*** The records ***

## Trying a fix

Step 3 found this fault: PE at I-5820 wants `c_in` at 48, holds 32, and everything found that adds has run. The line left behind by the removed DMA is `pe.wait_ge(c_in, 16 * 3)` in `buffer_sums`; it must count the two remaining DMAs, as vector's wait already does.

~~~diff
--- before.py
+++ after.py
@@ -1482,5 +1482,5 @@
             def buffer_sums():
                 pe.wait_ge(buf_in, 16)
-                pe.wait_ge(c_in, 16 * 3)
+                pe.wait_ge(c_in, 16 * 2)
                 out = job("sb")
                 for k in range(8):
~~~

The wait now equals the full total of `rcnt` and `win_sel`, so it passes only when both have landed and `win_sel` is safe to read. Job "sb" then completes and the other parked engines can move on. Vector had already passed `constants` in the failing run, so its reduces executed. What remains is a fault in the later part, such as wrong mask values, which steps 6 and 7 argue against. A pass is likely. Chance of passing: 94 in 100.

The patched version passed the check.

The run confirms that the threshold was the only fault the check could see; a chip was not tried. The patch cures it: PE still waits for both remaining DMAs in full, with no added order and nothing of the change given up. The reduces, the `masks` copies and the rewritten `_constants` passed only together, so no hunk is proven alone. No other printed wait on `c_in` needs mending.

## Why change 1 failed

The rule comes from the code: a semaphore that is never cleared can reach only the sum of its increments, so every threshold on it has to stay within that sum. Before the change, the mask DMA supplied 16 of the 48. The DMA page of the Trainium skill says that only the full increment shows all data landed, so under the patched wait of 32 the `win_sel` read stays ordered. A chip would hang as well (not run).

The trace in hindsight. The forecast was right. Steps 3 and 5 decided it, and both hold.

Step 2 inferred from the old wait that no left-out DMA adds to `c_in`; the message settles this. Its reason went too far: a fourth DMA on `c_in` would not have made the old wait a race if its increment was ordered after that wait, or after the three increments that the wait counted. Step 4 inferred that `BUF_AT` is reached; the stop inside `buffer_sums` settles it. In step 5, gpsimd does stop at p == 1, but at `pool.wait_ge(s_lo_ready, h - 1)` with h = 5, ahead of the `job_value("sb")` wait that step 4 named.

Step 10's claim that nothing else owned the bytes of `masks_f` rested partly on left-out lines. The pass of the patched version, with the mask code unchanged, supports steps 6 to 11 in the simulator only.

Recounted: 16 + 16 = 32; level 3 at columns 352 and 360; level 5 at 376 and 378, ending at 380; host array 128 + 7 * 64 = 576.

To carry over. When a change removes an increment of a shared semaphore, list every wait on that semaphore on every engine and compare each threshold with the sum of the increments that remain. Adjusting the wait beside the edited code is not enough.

*** End of The records ***

Problem details: The answer should consist of the lines from the first line of the entries through the line with "## Why change 1 failed", copied exactly.

Result of this task:
## Trying a fix

Step 3 found this fault: PE at I-5820 wants `c_in` at 48, holds 32, and everything found that adds has run. The line left behind by the removed DMA is `pe.wait_ge(c_in, 16 * 3)` in `buffer_sums`; it must count the two remaining DMAs, as vector's wait already does.

~~~diff
--- before.py
+++ after.py
@@ -1482,5 +1482,5 @@
             def buffer_sums():
                 pe.wait_ge(buf_in, 16)
-                pe.wait_ge(c_in, 16 * 3)
+                pe.wait_ge(c_in, 16 * 2)
                 out = job("sb")
                 for k in range(8):
~~~

The wait now equals the full total of `rcnt` and `win_sel`, so it passes only when both have landed and `win_sel` is safe to read. Job "sb" then completes and the other parked engines can move on. Vector had already passed `constants` in the failing run, so its reduces executed. What remains is a fault in the later part, such as wrong mask values, which steps 6 and 7 argue against. A pass is likely. Chance of passing: 94 in 100.

The patched version passed the check.

The run confirms that the threshold was the only fault the check could see; a chip was not tried. The patch cures it: PE still waits for both remaining DMAs in full, with no added order and nothing of the change given up. The reduces, the `masks` copies and the rewritten `_constants` passed only together, so no hunk is proven alone. No other printed wait on `c_in` needs mending.

## Why change 1 failed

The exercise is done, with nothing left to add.